[Collected data entries]
^^^^

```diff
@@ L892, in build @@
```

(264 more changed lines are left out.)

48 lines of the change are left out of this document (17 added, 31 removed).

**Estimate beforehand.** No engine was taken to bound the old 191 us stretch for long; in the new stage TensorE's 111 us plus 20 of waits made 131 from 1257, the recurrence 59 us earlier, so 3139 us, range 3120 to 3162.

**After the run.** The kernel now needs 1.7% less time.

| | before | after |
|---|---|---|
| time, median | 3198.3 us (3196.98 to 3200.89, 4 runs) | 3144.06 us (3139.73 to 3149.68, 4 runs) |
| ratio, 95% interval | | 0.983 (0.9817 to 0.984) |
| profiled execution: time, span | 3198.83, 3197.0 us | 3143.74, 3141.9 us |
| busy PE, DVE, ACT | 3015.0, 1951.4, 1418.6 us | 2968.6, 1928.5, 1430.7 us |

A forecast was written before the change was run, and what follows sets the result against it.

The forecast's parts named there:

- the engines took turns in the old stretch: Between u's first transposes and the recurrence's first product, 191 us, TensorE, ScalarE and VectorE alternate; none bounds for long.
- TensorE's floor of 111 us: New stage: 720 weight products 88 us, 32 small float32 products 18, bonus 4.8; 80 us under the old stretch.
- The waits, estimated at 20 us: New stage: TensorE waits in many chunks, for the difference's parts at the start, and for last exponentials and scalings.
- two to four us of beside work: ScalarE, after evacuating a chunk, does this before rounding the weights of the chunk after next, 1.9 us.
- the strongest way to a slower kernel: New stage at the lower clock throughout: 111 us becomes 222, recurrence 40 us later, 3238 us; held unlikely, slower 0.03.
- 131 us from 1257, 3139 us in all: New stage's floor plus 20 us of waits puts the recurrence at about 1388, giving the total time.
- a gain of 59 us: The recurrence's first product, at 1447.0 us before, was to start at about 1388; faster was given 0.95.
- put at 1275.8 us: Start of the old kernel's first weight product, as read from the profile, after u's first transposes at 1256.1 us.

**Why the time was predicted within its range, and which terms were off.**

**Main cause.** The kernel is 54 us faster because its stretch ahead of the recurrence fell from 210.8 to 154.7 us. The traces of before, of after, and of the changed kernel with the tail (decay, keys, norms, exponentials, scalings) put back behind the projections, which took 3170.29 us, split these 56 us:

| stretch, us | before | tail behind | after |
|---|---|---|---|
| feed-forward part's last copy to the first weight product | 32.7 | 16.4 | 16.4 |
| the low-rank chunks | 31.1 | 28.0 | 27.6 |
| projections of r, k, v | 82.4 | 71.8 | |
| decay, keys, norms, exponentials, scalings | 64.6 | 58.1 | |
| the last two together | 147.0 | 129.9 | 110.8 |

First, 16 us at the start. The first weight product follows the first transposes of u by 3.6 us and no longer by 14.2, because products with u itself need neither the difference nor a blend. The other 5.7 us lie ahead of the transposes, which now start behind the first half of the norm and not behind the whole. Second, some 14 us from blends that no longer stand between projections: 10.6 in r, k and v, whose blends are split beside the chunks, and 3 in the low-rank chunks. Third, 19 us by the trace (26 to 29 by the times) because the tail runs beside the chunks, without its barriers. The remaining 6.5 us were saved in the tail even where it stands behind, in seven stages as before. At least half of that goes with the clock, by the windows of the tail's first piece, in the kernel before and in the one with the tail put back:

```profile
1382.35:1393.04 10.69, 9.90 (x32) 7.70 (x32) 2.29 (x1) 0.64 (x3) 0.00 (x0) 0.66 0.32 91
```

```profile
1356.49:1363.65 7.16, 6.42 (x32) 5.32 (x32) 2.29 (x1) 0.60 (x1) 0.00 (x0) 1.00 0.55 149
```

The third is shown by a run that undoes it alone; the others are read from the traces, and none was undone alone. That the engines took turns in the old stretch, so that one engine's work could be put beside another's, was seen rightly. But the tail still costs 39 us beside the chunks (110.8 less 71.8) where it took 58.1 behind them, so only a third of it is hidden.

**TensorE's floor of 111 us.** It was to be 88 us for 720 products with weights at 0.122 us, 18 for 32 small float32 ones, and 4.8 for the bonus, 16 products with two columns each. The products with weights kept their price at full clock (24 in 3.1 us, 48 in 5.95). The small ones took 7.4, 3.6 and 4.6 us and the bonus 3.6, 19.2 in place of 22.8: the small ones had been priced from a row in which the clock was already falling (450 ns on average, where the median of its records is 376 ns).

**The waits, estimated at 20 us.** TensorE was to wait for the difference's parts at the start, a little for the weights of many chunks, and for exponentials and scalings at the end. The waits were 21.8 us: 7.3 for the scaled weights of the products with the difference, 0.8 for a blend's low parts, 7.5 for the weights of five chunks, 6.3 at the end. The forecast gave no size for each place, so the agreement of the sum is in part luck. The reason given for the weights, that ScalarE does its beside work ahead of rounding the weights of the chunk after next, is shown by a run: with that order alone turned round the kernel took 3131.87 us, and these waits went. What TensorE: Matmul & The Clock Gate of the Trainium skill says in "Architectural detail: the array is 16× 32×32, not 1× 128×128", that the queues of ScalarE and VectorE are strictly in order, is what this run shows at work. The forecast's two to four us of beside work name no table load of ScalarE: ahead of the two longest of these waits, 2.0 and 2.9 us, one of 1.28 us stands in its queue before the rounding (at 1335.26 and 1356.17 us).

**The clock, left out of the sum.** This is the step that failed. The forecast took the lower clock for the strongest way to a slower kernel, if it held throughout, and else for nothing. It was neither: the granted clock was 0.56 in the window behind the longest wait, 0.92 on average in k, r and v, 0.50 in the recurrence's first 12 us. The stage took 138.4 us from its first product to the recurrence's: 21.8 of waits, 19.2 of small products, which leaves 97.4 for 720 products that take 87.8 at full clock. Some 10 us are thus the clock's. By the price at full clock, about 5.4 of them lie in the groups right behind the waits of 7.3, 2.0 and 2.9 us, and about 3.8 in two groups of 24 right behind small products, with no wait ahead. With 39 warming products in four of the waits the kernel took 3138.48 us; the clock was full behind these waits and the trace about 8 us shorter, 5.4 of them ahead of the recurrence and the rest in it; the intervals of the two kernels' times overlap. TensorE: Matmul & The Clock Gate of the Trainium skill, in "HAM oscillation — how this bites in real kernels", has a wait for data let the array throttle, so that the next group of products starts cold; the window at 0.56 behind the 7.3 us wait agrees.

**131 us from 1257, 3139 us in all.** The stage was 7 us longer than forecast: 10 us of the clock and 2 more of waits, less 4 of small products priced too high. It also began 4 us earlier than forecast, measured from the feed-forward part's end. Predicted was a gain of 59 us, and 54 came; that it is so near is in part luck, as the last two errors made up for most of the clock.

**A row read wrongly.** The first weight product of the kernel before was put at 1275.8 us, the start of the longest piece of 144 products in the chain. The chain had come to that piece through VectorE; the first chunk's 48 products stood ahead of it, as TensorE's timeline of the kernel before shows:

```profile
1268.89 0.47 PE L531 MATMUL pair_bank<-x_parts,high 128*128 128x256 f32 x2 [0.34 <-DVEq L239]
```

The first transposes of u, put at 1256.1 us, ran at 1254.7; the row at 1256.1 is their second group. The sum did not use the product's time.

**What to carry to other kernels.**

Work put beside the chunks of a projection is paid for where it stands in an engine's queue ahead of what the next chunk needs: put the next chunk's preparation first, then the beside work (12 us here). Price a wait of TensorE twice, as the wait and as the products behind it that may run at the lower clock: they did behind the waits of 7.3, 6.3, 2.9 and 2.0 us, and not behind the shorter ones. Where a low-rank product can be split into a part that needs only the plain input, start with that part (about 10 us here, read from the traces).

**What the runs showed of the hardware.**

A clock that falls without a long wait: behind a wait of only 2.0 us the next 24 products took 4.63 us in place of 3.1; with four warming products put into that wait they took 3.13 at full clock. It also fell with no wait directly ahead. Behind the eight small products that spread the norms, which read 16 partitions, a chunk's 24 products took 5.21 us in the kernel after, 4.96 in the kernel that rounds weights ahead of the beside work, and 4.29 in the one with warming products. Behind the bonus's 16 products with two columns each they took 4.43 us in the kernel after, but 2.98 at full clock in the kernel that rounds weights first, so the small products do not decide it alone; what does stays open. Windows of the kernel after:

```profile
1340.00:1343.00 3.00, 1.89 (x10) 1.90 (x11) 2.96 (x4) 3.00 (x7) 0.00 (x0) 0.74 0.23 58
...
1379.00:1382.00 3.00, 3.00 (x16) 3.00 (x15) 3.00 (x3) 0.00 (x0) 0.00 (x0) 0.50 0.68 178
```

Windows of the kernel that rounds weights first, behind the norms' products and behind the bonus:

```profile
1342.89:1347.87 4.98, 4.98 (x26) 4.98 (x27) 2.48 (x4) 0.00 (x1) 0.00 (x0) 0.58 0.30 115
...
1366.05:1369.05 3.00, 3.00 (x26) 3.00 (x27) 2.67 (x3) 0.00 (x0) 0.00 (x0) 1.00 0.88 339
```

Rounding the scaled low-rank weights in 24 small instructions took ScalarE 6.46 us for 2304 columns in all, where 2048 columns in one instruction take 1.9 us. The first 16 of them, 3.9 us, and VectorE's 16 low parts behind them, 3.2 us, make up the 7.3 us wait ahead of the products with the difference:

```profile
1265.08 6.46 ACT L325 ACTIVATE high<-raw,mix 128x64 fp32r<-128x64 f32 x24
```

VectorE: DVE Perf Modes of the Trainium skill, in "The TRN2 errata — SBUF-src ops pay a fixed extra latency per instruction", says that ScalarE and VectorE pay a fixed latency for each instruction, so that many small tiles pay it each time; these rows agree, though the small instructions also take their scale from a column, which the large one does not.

^^^^

DIRECTIONS FOR THIS TASK: Produce only the lines from the line containing "terms were off.**" through the line containing "129.9 | 110.8 |", inclusive of both, exactly as they stand in the entries above.

THE ANSWER:
**Why the time was predicted within its range, and which terms were off.**

**Main cause.** The kernel is 54 us faster because its stretch ahead of the recurrence fell from 210.8 to 154.7 us. The traces of before, of after, and of the changed kernel with the tail (decay, keys, norms, exponentials, scalings) put back behind the projections, which took 3170.29 us, split these 56 us:

| stretch, us | before | tail behind | after |
|---|---|---|---|
| feed-forward part's last copy to the first weight product | 32.7 | 16.4 | 16.4 |
| the low-rank chunks | 31.1 | 28.0 | 27.6 |
| projections of r, k, v | 82.4 | 71.8 | |
| decay, keys, norms, exponentials, scalings | 64.6 | 58.1 | |
| the last two together | 147.0 | 129.9 | 110.8 |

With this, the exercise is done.